How to complete this task: Filter the entries, keeping every line with the string "says".
*** Records for the exercise ***
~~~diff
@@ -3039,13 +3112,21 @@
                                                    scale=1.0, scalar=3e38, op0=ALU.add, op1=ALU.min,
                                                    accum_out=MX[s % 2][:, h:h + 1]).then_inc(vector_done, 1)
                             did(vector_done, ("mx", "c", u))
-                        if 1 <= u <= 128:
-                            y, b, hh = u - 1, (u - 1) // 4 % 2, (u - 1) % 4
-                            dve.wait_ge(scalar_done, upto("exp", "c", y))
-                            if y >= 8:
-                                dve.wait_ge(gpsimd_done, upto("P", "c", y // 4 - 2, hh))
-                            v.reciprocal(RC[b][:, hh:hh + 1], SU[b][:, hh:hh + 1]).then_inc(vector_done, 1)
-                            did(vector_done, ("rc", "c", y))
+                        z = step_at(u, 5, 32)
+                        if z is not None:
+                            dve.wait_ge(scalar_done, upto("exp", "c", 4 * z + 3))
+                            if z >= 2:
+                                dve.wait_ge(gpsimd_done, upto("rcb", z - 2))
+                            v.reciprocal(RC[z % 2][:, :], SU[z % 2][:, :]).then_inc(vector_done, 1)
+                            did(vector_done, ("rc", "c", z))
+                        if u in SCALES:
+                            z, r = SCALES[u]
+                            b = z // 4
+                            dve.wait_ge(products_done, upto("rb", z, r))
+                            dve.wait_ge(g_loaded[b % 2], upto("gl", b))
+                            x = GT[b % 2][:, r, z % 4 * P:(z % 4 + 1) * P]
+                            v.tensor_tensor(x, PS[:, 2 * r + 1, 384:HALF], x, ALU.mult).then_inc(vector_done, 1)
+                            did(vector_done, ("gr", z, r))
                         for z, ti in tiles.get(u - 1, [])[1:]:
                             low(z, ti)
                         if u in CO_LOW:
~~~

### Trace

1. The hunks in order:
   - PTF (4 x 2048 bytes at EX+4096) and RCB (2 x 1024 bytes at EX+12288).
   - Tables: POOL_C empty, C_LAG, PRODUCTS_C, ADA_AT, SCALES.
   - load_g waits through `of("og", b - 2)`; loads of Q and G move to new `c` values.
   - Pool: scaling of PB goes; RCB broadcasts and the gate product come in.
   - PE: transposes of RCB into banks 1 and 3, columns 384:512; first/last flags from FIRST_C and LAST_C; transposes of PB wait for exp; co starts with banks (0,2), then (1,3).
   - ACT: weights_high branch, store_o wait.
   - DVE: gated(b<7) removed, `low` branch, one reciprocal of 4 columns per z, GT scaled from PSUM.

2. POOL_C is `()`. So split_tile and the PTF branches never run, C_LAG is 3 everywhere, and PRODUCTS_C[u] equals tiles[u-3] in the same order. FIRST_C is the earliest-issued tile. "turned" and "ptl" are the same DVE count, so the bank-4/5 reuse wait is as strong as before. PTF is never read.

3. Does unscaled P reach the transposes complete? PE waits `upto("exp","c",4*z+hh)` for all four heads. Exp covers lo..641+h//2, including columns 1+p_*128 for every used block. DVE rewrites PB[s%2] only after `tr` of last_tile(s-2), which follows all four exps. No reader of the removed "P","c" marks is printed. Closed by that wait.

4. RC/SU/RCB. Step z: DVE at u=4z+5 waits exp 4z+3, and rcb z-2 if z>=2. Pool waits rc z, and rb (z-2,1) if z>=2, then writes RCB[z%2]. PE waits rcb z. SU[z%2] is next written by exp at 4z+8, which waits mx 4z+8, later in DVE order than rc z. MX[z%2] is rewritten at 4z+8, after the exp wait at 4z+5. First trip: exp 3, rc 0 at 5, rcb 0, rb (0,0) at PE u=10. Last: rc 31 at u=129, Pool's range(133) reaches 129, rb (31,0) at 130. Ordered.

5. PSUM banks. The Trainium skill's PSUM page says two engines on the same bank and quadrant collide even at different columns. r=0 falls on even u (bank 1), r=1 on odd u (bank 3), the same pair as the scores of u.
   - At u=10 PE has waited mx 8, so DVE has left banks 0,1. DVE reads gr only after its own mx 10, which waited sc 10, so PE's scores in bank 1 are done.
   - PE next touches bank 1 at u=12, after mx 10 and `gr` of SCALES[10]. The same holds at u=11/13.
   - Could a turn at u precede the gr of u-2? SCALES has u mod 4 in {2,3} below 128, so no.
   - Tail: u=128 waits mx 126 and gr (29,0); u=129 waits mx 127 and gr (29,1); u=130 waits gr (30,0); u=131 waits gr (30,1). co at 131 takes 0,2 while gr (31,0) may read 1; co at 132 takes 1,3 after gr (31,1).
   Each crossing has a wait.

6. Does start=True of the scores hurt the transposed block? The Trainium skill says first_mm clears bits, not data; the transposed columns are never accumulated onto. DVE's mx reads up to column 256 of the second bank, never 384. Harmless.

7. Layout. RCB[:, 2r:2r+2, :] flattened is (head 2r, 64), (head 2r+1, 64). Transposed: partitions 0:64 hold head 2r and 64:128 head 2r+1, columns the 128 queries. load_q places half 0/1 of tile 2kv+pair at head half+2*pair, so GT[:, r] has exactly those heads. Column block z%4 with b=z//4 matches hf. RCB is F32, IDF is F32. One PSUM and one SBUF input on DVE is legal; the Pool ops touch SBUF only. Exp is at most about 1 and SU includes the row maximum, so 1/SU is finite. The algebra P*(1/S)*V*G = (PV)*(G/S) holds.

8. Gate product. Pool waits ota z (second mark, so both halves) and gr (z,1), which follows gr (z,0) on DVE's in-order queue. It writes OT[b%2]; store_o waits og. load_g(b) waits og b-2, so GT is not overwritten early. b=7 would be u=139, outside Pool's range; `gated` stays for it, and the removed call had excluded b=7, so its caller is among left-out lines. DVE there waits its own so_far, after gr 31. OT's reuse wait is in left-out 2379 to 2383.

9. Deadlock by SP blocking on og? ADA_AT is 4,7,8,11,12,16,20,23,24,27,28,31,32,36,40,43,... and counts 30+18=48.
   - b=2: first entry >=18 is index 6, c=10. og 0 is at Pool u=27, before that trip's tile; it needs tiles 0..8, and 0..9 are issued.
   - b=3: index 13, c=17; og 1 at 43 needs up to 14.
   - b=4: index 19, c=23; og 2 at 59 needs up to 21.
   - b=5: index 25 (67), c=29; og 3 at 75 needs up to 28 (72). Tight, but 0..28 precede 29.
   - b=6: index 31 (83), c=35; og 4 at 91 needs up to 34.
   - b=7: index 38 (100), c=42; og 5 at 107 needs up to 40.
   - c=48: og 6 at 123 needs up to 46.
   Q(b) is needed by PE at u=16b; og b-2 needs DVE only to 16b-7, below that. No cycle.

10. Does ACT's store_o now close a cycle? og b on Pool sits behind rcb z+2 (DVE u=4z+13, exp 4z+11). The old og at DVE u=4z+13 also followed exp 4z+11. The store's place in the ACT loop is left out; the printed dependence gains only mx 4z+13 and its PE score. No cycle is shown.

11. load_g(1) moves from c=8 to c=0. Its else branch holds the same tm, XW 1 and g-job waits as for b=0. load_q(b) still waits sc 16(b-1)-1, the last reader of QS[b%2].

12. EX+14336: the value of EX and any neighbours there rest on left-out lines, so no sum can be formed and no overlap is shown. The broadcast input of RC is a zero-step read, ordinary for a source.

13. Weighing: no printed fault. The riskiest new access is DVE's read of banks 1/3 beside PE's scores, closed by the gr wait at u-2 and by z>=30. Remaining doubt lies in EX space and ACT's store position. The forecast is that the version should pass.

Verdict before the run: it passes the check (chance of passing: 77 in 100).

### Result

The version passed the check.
***
Response for this exercise:
5. PSUM banks. The Trainium skill's PSUM page says two engines on the same bank and quadrant collide even at different columns. r=0 falls on even u (bank 1), r=1 on odd u (bank 3), the same pair as the scores of u.
6. Does start=True of the scores hurt the transposed block? The Trainium skill says first_mm clears bits, not data; the transposed columns are never accumulated onto. DVE's mx reads up to column 256 of the second bank, never 384. Harmless.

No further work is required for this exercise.